Source data START

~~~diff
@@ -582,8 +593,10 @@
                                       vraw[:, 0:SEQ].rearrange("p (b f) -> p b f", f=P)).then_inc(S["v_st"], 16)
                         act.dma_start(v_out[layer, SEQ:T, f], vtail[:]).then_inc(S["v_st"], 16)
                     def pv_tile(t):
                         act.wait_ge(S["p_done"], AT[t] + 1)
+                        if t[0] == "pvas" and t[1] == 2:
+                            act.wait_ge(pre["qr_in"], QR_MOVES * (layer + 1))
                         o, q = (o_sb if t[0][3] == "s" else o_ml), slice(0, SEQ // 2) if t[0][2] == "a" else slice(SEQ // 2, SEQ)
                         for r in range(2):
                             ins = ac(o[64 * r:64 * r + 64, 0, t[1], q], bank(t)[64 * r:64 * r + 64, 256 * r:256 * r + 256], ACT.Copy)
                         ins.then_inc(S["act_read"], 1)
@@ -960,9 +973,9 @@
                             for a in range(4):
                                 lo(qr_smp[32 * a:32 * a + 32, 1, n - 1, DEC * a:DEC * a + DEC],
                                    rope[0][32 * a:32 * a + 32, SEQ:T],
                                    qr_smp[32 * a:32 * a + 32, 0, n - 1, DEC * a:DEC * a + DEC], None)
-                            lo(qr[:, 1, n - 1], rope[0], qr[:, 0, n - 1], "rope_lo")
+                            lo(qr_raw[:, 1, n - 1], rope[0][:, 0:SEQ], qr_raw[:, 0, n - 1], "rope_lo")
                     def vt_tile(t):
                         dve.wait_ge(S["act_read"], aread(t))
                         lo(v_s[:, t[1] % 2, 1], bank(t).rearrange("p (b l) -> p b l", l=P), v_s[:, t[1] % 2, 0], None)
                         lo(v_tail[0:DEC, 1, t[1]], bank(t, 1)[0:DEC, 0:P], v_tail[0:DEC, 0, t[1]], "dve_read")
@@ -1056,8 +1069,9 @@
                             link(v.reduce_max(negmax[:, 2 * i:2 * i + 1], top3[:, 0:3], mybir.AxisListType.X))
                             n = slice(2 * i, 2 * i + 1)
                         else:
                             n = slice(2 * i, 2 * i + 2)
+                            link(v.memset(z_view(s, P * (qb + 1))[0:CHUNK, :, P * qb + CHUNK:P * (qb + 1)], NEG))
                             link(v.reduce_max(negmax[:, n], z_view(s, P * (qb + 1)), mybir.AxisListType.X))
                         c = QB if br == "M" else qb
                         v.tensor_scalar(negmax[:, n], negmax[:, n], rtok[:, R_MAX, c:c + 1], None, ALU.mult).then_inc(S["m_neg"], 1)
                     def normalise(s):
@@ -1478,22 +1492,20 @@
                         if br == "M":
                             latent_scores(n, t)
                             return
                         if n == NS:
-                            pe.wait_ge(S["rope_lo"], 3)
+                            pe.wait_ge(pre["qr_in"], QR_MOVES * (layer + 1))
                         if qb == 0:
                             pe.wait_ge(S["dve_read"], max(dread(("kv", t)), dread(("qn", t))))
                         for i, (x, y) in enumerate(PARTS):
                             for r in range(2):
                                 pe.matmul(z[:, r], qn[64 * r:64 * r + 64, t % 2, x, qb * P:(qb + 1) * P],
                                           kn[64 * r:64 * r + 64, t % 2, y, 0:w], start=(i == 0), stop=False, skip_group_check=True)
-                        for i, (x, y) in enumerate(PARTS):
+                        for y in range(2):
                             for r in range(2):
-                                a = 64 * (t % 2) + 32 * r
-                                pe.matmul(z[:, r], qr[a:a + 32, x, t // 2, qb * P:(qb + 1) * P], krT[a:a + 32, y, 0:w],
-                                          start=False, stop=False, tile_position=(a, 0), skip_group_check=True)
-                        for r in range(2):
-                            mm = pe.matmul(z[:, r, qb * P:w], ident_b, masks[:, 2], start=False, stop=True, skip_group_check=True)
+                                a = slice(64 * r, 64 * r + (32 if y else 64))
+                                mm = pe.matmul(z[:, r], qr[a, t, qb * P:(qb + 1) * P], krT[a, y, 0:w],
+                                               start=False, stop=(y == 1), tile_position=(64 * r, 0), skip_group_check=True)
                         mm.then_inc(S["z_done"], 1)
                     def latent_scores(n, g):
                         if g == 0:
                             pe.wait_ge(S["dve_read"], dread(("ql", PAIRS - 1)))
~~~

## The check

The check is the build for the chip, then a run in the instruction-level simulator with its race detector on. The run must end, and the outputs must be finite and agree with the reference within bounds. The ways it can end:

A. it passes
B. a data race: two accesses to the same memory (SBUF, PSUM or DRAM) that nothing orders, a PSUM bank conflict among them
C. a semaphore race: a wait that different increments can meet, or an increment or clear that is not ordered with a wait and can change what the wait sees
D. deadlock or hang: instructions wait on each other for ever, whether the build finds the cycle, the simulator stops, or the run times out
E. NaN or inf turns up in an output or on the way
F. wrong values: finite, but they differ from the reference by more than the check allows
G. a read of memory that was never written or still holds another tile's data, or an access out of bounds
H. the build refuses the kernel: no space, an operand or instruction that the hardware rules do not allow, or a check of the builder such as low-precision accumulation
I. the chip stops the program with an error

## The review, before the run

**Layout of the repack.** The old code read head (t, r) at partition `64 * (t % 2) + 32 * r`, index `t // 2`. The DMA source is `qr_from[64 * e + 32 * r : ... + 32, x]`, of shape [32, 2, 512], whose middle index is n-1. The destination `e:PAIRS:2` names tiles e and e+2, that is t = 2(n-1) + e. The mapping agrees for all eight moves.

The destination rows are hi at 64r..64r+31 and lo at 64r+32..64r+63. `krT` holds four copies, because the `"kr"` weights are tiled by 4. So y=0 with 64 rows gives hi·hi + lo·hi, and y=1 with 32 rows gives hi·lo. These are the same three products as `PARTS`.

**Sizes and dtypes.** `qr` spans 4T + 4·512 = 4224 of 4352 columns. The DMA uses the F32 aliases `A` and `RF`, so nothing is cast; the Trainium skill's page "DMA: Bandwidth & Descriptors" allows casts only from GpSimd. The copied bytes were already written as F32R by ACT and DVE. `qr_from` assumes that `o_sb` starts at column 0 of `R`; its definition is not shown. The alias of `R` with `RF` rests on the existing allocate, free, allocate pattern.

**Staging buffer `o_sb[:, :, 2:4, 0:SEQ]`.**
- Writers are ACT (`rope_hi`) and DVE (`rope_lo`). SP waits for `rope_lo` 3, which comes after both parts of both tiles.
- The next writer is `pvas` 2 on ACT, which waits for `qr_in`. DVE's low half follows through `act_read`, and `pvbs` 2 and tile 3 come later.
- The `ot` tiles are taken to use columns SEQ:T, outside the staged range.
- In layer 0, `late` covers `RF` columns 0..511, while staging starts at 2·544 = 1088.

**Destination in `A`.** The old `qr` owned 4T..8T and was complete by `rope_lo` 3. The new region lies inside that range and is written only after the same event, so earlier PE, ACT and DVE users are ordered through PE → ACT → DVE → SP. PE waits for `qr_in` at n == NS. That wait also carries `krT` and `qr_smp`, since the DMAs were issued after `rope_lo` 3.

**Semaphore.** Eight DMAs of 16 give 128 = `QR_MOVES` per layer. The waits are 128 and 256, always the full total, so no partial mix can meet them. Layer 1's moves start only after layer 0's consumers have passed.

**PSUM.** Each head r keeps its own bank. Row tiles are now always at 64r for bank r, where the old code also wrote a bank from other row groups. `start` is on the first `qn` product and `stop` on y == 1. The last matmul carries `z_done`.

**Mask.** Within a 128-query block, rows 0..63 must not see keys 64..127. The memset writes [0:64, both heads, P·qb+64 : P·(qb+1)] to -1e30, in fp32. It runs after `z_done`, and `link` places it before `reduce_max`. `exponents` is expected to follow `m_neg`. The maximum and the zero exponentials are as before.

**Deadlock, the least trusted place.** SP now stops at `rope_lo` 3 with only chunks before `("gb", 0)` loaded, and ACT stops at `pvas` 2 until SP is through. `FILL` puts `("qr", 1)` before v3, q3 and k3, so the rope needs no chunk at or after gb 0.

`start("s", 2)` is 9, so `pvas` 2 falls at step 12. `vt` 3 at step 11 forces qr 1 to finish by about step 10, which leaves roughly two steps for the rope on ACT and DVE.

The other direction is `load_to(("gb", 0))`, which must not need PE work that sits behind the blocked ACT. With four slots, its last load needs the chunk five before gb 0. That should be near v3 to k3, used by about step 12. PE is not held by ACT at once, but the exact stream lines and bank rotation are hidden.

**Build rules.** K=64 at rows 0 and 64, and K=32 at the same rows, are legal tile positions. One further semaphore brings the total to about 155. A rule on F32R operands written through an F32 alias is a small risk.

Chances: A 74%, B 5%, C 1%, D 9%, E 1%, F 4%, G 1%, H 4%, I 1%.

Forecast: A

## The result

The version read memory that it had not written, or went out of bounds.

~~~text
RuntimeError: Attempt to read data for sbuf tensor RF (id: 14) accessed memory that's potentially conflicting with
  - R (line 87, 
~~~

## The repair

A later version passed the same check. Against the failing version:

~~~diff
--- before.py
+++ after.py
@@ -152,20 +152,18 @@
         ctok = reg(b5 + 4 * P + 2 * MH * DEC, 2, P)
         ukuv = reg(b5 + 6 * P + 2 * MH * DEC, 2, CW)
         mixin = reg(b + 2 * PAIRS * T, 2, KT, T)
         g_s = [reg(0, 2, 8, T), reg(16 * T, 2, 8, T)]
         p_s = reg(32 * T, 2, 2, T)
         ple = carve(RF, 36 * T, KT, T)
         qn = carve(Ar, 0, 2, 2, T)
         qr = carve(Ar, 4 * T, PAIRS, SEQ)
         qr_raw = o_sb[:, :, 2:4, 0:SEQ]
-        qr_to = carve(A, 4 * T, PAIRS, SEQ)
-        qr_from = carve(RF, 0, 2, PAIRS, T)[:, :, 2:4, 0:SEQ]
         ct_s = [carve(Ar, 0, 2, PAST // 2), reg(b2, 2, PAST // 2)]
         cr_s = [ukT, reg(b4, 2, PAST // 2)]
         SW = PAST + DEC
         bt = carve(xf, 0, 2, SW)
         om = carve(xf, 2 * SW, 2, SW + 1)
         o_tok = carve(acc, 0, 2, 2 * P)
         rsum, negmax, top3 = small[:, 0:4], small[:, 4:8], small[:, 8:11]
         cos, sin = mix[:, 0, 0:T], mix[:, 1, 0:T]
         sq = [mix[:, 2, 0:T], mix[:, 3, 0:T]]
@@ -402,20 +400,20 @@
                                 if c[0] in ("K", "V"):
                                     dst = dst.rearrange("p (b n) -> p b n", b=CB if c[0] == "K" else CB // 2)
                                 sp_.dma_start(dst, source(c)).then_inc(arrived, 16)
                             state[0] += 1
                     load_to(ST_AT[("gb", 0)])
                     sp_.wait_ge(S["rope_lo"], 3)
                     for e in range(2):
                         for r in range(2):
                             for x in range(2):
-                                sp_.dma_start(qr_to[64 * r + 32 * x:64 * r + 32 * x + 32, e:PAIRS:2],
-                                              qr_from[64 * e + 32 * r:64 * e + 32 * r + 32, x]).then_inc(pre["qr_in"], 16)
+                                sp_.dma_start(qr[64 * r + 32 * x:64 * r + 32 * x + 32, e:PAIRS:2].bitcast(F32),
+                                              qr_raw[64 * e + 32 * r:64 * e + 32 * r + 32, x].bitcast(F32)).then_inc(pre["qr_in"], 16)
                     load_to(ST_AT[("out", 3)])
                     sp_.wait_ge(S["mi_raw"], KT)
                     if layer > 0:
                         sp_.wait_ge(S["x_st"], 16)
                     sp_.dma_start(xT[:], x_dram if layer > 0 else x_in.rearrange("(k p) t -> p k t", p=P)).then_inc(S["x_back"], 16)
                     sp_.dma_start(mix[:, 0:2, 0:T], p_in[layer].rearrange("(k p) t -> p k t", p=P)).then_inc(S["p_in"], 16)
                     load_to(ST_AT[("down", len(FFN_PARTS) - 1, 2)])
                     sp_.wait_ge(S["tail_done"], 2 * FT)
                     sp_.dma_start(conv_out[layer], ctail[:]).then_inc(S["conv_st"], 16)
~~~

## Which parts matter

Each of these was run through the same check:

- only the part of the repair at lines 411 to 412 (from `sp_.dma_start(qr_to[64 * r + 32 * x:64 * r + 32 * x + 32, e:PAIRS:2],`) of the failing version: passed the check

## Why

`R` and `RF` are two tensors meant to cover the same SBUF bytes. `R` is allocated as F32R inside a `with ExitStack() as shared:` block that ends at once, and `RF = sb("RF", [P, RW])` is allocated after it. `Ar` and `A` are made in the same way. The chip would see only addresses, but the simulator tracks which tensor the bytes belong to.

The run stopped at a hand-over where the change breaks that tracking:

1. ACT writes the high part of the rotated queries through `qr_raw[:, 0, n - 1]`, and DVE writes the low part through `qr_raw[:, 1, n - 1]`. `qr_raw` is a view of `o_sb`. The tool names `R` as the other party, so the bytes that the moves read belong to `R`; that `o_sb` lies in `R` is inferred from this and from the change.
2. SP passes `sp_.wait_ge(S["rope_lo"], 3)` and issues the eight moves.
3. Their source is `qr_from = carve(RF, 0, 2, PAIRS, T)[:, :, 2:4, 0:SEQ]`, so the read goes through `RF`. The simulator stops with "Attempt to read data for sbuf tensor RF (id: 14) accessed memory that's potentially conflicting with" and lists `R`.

Source data END

Action item:
Each line from the top of the records down to the one with "(qb + 1)], NEG))" must be retyped exactly; include both ends and nothing else.

Solution for this task:
~~~diff
@@ -582,8 +593,10 @@
                                       vraw[:, 0:SEQ].rearrange("p (b f) -> p b f", f=P)).then_inc(S["v_st"], 16)
                         act.dma_start(v_out[layer, SEQ:T, f], vtail[:]).then_inc(S["v_st"], 16)
                     def pv_tile(t):
                         act.wait_ge(S["p_done"], AT[t] + 1)
+                        if t[0] == "pvas" and t[1] == 2:
+                            act.wait_ge(pre["qr_in"], QR_MOVES * (layer + 1))
                         o, q = (o_sb if t[0][3] == "s" else o_ml), slice(0, SEQ // 2) if t[0][2] == "a" else slice(SEQ // 2, SEQ)
                         for r in range(2):
                             ins = ac(o[64 * r:64 * r + 64, 0, t[1], q], bank(t)[64 * r:64 * r + 64, 256 * r:256 * r + 256], ACT.Copy)
                         ins.then_inc(S["act_read"], 1)
@@ -960,9 +973,9 @@
                             for a in range(4):
                                 lo(qr_smp[32 * a:32 * a + 32, 1, n - 1, DEC * a:DEC * a + DEC],
                                    rope[0][32 * a:32 * a + 32, SEQ:T],
                                    qr_smp[32 * a:32 * a + 32, 0, n - 1, DEC * a:DEC * a + DEC], None)
-                            lo(qr[:, 1, n - 1], rope[0], qr[:, 0, n - 1], "rope_lo")
+                            lo(qr_raw[:, 1, n - 1], rope[0][:, 0:SEQ], qr_raw[:, 0, n - 1], "rope_lo")
                     def vt_tile(t):
                         dve.wait_ge(S["act_read"], aread(t))
                         lo(v_s[:, t[1] % 2, 1], bank(t).rearrange("p (b l) -> p b l", l=P), v_s[:, t[1] % 2, 0], None)
                         lo(v_tail[0:DEC, 1, t[1]], bank(t, 1)[0:DEC, 0:P], v_tail[0:DEC, 0, t[1]], "dve_read")
@@ -1056,8 +1069,9 @@
                             link(v.reduce_max(negmax[:, 2 * i:2 * i + 1], top3[:, 0:3], mybir.AxisListType.X))
                             n = slice(2 * i, 2 * i + 1)
                         else:
                             n = slice(2 * i, 2 * i + 2)
+                            link(v.memset(z_view(s, P * (qb + 1))[0:CHUNK, :, P * qb + CHUNK:P * (qb + 1)], NEG))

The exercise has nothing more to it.